Top of THE DATA

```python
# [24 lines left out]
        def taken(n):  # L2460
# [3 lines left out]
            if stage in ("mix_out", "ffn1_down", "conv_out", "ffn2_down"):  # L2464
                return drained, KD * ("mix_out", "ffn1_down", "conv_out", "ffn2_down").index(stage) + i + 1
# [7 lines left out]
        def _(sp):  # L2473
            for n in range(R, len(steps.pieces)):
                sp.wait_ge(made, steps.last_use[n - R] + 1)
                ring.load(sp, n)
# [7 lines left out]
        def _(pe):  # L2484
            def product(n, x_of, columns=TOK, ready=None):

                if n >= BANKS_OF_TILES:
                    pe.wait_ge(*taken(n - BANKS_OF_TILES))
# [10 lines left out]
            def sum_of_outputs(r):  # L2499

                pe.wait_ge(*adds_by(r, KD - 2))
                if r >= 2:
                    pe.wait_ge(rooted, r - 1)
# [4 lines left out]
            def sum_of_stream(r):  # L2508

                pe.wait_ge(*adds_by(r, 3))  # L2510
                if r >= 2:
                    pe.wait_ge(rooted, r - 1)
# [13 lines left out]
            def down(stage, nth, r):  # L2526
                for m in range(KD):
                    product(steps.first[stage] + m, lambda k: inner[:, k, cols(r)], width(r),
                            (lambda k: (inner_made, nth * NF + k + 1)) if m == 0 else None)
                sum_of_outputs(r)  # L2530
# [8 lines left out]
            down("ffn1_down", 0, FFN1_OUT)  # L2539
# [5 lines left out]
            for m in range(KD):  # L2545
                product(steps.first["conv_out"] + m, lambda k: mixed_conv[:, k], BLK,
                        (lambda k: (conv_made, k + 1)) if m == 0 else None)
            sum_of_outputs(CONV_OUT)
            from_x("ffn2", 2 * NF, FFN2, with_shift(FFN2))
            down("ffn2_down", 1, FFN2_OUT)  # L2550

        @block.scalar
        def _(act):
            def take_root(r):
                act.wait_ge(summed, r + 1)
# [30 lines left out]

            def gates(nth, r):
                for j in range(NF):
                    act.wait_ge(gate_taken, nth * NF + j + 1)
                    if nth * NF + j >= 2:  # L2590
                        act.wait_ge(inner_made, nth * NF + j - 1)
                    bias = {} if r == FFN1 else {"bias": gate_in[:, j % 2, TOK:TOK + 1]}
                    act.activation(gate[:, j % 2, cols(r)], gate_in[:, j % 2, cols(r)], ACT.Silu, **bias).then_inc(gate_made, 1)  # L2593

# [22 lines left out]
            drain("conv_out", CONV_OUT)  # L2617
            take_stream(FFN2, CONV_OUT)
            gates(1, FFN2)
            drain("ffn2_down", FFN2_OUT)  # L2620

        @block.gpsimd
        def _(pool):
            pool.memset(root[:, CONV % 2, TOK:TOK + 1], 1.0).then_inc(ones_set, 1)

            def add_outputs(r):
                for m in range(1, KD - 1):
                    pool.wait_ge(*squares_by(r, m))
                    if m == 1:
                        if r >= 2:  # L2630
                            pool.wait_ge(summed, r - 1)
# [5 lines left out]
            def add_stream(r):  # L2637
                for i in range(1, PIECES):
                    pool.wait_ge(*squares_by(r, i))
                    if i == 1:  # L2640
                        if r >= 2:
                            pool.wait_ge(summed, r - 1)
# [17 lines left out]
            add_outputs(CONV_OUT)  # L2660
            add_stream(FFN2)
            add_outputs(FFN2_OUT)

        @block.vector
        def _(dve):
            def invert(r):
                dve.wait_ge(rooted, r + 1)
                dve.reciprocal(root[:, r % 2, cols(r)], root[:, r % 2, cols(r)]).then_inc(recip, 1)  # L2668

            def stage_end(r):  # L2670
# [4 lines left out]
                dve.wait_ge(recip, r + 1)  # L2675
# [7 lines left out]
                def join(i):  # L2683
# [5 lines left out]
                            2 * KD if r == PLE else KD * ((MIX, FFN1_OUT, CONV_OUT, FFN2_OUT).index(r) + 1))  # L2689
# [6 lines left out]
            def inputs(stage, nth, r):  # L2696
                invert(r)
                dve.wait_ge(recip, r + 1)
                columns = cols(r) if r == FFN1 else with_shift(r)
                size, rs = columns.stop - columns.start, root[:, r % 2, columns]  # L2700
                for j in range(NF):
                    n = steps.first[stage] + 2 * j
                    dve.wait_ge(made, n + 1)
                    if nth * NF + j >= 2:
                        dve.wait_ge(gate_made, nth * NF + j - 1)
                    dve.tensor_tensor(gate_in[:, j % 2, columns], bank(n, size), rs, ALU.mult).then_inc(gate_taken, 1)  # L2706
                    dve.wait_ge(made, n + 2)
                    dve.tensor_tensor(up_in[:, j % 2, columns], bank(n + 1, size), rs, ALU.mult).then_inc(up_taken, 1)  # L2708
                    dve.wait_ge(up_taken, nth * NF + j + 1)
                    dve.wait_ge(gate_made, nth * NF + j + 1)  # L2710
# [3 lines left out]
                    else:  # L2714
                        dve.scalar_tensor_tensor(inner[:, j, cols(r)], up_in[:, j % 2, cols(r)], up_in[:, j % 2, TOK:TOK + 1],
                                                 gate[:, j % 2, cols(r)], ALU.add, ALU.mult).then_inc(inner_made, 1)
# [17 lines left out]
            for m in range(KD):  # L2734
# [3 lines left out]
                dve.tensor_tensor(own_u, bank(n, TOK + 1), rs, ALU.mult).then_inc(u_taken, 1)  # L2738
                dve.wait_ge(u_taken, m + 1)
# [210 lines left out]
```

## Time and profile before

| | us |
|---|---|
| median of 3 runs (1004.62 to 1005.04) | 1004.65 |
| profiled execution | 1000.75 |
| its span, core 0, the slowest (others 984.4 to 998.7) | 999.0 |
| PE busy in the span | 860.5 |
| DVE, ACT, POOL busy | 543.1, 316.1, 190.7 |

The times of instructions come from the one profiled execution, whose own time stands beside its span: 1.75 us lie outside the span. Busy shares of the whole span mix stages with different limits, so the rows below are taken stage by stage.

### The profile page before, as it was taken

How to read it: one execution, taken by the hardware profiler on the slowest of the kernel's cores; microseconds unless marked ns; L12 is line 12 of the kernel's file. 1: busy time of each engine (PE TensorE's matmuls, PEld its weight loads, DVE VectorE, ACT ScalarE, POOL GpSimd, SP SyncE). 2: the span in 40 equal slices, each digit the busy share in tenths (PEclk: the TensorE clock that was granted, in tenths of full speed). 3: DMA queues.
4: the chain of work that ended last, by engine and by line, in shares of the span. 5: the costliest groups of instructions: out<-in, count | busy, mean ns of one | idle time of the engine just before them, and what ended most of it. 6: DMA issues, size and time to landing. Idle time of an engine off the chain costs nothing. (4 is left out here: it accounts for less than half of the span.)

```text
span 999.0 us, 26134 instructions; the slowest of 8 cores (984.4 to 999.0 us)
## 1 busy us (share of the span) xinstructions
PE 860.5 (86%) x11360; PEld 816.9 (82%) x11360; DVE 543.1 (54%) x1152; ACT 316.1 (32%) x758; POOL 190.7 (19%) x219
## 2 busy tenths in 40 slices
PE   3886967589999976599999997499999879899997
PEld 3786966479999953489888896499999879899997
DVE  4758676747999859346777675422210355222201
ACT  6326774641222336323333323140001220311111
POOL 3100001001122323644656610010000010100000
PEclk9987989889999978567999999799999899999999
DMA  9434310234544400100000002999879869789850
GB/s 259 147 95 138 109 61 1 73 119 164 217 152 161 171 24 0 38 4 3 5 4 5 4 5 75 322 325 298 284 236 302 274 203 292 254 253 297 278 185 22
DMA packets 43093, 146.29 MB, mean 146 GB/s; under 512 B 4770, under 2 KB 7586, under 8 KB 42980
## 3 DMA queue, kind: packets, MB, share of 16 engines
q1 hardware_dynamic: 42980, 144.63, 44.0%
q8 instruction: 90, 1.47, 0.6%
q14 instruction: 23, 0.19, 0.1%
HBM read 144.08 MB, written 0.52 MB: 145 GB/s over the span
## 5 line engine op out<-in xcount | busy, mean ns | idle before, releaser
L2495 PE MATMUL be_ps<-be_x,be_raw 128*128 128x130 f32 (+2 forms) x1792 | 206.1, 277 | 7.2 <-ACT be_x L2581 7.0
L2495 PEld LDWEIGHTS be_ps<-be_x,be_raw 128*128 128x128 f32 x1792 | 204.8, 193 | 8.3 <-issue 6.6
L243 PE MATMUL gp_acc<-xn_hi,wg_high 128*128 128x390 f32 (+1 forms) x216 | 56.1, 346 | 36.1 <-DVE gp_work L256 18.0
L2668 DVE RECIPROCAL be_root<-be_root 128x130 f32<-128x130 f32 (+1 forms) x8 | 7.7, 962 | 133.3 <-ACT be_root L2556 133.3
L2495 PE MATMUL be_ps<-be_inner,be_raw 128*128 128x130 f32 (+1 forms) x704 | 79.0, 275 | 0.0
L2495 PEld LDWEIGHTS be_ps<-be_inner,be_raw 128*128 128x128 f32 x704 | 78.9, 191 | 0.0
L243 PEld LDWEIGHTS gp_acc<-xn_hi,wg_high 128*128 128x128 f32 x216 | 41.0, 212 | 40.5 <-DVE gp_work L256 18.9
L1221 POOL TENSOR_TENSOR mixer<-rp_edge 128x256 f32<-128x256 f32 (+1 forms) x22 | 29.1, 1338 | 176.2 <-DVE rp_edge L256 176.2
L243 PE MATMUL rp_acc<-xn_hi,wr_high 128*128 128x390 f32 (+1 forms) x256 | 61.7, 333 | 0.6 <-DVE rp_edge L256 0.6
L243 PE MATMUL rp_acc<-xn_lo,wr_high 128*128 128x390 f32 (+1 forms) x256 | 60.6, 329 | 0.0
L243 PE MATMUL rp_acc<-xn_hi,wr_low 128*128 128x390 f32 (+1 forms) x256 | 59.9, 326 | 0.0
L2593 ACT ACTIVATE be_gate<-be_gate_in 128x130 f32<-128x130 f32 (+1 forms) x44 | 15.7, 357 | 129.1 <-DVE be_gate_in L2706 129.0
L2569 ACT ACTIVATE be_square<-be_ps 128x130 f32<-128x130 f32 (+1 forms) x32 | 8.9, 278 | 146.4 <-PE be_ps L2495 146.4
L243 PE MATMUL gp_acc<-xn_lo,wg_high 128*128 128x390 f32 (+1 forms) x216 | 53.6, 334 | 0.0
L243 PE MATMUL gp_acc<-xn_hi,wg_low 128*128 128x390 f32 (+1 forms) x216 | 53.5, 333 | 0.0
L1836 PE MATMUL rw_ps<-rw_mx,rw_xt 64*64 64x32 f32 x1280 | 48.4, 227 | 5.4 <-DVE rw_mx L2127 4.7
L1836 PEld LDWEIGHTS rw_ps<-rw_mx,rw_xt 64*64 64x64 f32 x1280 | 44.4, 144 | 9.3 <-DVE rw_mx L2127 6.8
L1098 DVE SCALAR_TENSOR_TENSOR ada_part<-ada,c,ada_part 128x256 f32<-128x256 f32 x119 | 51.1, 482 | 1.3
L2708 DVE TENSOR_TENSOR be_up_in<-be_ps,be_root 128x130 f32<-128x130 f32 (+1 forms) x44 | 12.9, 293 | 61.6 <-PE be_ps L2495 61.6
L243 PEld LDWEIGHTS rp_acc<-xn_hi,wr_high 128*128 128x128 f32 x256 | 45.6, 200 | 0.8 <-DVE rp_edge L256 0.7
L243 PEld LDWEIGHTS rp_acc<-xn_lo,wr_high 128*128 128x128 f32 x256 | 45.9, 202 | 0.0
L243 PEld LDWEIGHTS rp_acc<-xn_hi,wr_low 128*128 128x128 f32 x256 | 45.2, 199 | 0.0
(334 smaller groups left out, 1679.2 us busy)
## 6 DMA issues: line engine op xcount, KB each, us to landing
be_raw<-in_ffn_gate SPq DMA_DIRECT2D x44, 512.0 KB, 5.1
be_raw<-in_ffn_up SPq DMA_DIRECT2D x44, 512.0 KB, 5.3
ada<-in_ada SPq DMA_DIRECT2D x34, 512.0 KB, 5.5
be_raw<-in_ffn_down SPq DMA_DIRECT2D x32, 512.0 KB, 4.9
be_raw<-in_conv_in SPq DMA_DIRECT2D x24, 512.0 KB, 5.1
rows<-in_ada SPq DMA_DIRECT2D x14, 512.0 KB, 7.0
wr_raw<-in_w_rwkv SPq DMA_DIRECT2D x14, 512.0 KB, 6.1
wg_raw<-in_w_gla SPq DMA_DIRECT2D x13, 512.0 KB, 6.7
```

Bottom of THE DATA

## ASSIGNED TASK
Your answer should be only the number of lines, in the entries above, that include "rows".

## THE ANSWER
2